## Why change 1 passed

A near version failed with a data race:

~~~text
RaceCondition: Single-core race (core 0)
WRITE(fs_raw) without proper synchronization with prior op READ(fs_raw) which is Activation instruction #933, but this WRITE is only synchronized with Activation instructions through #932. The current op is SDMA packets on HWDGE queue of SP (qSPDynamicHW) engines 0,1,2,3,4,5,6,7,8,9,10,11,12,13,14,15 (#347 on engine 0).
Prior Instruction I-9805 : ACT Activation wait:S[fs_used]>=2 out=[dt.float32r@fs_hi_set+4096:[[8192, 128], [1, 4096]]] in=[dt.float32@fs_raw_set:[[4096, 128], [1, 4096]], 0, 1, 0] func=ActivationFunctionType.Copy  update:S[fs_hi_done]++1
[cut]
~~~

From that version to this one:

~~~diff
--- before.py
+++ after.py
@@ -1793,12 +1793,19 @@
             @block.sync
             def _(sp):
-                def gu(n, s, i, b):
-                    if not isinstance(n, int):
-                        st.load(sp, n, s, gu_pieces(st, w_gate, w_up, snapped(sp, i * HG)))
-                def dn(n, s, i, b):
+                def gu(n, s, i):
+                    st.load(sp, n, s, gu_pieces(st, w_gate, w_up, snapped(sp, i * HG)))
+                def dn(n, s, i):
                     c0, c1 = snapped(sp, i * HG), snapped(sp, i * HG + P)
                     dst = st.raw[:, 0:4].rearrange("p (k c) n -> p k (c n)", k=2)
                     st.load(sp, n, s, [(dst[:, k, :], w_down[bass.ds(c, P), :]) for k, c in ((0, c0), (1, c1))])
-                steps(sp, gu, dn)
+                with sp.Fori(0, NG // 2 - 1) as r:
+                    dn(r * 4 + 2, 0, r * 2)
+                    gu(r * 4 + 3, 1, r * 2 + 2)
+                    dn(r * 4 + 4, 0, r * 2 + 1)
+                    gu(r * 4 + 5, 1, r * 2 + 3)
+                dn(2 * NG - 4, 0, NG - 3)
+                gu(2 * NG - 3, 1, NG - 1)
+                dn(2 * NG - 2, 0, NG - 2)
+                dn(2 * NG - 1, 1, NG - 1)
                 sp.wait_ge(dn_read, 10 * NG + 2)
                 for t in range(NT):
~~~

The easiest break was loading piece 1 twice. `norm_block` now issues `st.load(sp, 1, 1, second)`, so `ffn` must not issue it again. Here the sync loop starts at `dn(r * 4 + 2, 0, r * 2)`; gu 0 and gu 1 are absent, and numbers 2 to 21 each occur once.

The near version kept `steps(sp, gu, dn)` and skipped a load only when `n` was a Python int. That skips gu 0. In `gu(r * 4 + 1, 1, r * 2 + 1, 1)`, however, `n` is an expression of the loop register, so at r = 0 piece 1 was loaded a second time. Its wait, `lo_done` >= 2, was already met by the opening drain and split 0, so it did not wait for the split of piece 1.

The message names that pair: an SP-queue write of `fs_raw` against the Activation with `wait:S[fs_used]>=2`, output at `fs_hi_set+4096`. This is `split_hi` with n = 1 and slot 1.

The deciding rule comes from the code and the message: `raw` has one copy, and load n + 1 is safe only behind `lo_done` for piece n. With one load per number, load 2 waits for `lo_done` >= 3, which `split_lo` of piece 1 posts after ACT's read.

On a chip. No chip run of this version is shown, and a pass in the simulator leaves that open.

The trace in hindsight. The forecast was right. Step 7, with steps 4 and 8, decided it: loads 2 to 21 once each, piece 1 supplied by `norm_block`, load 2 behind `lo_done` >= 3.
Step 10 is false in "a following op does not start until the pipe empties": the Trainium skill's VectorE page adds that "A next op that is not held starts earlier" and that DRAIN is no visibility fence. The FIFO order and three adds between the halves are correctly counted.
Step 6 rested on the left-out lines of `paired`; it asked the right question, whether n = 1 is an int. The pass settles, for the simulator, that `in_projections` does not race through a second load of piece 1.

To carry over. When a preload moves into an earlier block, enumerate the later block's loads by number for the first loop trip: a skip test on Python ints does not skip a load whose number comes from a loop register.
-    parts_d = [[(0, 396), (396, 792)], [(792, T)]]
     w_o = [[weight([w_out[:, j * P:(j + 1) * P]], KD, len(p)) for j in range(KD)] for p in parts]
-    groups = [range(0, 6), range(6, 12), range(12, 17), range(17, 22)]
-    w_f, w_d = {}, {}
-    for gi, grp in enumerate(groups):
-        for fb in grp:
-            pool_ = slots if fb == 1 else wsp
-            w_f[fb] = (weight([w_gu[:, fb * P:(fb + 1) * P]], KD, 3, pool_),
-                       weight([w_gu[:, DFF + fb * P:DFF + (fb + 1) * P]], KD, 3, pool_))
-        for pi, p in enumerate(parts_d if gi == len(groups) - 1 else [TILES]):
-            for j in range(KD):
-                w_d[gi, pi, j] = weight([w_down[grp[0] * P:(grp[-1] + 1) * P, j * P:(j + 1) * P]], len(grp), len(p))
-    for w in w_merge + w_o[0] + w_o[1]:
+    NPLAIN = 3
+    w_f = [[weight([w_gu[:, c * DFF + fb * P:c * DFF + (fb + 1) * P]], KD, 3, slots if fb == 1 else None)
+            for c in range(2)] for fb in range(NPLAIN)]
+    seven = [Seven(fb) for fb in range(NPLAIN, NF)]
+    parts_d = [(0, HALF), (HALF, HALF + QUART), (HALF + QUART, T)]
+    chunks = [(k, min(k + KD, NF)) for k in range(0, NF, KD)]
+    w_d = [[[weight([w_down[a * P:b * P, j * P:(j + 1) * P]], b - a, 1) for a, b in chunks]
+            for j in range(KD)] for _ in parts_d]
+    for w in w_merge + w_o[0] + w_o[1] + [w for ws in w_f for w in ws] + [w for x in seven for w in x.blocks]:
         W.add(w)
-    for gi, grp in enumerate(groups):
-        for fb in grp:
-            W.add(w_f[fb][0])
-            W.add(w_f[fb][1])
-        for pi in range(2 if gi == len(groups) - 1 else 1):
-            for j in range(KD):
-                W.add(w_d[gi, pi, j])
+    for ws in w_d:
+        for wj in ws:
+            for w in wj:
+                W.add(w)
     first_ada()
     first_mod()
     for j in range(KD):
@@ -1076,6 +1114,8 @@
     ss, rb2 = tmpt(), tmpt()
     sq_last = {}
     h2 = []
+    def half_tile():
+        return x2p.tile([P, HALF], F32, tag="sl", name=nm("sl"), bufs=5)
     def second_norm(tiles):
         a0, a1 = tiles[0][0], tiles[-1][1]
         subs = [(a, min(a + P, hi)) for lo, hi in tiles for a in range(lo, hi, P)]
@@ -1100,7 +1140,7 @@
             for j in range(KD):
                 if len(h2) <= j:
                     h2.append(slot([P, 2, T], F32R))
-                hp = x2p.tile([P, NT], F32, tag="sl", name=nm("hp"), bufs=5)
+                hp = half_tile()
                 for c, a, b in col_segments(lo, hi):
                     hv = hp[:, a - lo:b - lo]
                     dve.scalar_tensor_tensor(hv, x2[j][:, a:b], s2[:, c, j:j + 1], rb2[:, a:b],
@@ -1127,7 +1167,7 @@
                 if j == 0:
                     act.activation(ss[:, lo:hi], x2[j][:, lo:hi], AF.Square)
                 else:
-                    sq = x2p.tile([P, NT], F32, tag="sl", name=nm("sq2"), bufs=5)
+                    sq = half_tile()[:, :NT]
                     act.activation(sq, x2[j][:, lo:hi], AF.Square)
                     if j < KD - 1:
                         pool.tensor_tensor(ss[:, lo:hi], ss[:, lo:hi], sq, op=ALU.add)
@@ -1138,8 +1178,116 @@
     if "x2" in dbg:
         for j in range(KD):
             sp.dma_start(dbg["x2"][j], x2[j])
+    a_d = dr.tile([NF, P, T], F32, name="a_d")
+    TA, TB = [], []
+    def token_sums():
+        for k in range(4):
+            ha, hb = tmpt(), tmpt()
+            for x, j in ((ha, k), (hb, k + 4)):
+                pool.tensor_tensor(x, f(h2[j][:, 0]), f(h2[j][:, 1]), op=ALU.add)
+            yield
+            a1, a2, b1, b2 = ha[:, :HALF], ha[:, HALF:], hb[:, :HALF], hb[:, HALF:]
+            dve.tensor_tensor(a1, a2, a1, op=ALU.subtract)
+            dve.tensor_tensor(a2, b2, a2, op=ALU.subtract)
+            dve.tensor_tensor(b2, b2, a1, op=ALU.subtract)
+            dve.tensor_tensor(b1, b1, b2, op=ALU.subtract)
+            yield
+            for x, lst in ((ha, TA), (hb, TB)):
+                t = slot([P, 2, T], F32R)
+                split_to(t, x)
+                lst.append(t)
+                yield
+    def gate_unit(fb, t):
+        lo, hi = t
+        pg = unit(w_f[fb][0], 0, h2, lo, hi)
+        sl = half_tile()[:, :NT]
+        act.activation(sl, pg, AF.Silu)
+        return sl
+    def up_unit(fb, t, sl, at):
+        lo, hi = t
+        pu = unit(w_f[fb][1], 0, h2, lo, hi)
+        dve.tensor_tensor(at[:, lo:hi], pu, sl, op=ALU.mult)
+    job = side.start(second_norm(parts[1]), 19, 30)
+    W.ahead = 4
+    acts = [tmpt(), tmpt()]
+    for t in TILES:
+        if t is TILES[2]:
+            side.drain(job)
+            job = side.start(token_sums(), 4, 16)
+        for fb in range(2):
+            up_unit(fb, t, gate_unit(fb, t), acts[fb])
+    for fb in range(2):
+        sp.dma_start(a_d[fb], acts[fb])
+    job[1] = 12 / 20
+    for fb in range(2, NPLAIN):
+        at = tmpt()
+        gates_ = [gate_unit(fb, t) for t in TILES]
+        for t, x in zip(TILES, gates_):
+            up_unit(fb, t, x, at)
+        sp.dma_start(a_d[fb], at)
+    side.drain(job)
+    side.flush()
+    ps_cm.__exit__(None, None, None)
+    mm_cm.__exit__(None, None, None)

^^^^^^^^^^^^^^^^

Copy out the line holding "W.ahead = 4" along with all lines after it through the end of the entries, exactly and only these.

> Result for this task:
+    W.ahead = 4
+    acts = [tmpt(), tmpt()]
+    for t in TILES:
+        if t is TILES[2]:
+            side.drain(job)
+            job = side.start(token_sums(), 4, 16)
+        for fb in range(2):
+            up_unit(fb, t, gate_unit(fb, t), acts[fb])
+    for fb in range(2):
+        sp.dma_start(a_d[fb], acts[fb])
+    job[1] = 12 / 20
+    for fb in range(2, NPLAIN):
+        at = tmpt()
+        gates_ = [gate_unit(fb, t) for t in TILES]
+        for t, x in zip(TILES, gates_):
+            up_unit(fb, t, x, at)
+        sp.dma_start(a_d[fb], at)
+    side.drain(job)
+    side.flush()
+    ps_cm.__exit__(None, None, None)
+    mm_cm.__exit__(None, None, None)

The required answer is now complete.